_Assignment_
As the answer, set down the lines below from the one containing "The weak point" through the one containing "The rule comes", exactly and inclusively, and no others.

Excerpts from a dataset
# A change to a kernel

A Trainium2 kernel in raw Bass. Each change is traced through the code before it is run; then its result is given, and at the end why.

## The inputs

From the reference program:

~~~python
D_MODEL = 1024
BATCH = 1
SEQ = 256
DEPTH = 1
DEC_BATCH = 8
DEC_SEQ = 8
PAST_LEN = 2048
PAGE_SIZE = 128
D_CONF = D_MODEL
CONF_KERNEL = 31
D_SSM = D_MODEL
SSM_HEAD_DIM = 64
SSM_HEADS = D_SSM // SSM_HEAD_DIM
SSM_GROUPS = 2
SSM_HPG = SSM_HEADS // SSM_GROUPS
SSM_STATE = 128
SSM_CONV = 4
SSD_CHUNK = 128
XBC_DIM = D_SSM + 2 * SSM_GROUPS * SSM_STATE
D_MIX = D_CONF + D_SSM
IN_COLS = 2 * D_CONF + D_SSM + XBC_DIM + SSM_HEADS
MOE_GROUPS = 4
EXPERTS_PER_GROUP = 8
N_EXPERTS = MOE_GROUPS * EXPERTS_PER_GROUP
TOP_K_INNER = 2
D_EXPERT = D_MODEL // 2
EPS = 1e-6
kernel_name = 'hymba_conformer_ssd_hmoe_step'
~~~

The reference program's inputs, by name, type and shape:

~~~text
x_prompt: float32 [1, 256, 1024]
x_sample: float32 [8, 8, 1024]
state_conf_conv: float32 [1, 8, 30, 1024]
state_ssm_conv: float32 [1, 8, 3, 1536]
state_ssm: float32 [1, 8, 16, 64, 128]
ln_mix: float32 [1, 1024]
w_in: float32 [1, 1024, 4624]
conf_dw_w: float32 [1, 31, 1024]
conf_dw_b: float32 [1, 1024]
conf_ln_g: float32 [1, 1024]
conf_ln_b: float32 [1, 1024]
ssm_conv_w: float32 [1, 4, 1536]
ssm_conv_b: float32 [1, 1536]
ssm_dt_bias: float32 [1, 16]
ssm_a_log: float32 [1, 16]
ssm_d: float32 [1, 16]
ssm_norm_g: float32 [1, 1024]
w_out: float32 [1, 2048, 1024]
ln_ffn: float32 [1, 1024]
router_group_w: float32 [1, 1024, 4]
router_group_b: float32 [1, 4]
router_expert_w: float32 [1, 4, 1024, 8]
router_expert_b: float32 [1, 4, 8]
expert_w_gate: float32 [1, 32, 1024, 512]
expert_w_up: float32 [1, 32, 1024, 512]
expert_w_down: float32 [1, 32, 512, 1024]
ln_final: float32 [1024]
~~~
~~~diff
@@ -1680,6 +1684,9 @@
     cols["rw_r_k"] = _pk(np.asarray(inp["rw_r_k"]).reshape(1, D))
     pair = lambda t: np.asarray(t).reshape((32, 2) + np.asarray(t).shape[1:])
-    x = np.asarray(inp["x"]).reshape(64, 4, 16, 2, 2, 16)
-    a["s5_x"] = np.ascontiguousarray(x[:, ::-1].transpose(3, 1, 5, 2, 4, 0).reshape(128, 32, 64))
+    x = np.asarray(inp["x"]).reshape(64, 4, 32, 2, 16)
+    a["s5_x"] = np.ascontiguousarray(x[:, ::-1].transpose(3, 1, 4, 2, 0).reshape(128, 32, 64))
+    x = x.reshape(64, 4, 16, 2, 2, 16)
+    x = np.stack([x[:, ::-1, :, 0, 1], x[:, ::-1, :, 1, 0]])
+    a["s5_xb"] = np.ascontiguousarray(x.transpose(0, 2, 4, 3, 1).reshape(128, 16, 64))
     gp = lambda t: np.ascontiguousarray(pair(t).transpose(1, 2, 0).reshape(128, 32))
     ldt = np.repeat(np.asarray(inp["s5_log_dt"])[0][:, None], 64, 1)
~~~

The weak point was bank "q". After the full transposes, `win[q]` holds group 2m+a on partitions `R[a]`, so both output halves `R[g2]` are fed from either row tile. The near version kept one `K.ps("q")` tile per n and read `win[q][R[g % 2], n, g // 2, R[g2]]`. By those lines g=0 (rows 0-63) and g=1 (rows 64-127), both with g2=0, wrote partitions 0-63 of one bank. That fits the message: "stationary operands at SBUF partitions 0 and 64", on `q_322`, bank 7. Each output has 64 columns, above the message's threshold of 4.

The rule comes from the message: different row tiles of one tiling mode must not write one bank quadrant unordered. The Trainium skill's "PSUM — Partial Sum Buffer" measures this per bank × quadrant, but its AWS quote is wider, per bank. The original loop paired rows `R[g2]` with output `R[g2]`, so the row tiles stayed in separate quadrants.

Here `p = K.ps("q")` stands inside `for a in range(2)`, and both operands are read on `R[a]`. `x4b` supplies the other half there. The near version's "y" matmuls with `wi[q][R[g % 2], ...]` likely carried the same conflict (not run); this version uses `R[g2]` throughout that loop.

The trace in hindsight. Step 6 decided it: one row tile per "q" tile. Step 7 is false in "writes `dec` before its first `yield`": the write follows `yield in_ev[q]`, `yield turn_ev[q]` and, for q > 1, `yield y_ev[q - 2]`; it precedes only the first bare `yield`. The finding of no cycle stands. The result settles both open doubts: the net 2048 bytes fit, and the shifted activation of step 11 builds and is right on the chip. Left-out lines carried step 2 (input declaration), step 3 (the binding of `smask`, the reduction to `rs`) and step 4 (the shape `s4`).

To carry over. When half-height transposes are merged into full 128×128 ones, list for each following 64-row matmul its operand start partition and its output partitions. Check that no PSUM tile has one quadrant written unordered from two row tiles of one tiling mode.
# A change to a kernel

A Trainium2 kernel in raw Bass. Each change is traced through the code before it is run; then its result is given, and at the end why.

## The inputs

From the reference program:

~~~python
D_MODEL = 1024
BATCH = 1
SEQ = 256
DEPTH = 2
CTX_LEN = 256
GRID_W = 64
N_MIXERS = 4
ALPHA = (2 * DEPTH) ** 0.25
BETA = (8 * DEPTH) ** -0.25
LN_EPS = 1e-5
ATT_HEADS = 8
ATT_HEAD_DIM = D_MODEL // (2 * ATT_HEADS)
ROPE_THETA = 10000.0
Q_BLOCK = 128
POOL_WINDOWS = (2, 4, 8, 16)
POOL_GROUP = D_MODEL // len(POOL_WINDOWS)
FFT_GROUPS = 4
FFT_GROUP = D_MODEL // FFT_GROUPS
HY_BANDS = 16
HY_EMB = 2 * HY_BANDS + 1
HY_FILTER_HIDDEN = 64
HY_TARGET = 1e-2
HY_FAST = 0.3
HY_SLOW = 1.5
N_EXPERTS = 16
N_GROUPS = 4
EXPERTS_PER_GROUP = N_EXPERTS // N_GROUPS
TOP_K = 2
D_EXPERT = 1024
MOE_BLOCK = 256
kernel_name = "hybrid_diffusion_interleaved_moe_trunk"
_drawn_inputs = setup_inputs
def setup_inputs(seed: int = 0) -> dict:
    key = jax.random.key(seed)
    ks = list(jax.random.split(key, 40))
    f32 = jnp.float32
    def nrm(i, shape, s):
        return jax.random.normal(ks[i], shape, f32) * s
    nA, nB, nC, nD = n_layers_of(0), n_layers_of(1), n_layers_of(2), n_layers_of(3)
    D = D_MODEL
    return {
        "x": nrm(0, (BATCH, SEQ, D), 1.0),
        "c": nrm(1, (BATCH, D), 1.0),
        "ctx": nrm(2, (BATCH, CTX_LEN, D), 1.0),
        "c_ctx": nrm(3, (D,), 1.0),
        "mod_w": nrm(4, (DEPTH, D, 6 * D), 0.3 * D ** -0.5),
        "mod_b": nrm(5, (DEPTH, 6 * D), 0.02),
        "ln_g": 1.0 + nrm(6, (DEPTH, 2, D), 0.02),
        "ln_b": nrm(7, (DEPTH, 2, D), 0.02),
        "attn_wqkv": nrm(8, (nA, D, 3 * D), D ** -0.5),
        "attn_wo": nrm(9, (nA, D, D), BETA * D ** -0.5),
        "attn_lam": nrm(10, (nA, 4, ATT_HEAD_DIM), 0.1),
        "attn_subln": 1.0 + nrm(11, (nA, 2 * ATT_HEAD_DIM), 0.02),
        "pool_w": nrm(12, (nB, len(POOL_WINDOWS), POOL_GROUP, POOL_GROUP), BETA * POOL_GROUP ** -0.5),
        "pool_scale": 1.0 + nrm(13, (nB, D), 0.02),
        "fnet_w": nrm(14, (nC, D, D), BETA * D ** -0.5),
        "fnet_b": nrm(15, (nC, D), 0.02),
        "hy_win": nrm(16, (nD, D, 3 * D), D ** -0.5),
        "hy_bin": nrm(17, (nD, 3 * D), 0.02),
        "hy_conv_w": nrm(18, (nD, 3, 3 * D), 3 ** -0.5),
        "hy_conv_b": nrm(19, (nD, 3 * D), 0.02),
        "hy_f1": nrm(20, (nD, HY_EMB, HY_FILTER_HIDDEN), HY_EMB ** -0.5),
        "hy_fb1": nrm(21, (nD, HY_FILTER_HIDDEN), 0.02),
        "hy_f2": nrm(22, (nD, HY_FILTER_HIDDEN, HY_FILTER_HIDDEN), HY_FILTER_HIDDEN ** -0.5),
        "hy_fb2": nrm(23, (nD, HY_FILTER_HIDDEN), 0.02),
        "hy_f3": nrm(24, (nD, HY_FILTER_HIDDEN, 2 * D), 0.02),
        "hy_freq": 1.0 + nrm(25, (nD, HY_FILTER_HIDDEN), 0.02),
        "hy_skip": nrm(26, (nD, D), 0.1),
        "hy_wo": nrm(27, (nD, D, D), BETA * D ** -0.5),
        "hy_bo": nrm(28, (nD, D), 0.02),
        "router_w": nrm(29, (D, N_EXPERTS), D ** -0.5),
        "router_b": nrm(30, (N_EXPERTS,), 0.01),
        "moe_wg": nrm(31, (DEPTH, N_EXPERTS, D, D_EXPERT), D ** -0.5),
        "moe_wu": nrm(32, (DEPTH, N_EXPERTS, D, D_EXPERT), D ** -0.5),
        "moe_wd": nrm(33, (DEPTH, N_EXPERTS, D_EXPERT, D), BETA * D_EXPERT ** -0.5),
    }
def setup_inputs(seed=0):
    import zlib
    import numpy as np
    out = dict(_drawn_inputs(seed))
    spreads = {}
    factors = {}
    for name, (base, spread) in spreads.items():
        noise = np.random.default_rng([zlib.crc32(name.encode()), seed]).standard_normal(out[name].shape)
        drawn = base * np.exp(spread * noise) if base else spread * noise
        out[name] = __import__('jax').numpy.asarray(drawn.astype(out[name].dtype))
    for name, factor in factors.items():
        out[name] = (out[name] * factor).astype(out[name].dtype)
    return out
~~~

_Response_
The weak point was bank "q". After the full transposes, `win[q]` holds group 2m+a on partitions `R[a]`, so both output halves `R[g2]` are fed from either row tile. The near version kept one `K.ps("q")` tile per n and read `win[q][R[g % 2], n, g // 2, R[g2]]`. By those lines g=0 (rows 0-63) and g=1 (rows 64-127), both with g2=0, wrote partitions 0-63 of one bank. That fits the message: "stationary operands at SBUF partitions 0 and 64", on `q_322`, bank 7. Each output has 64 columns, above the message's threshold of 4.

The rule comes from the message: different row tiles of one tiling mode must not write one bank quadrant unordered. The Trainium skill's "PSUM — Partial Sum Buffer" measures this per bank × quadrant, but its AWS quote is wider, per bank. The original loop paired rows `R[g2]` with output `R[g2]`, so the row tiles stayed in separate quadrants.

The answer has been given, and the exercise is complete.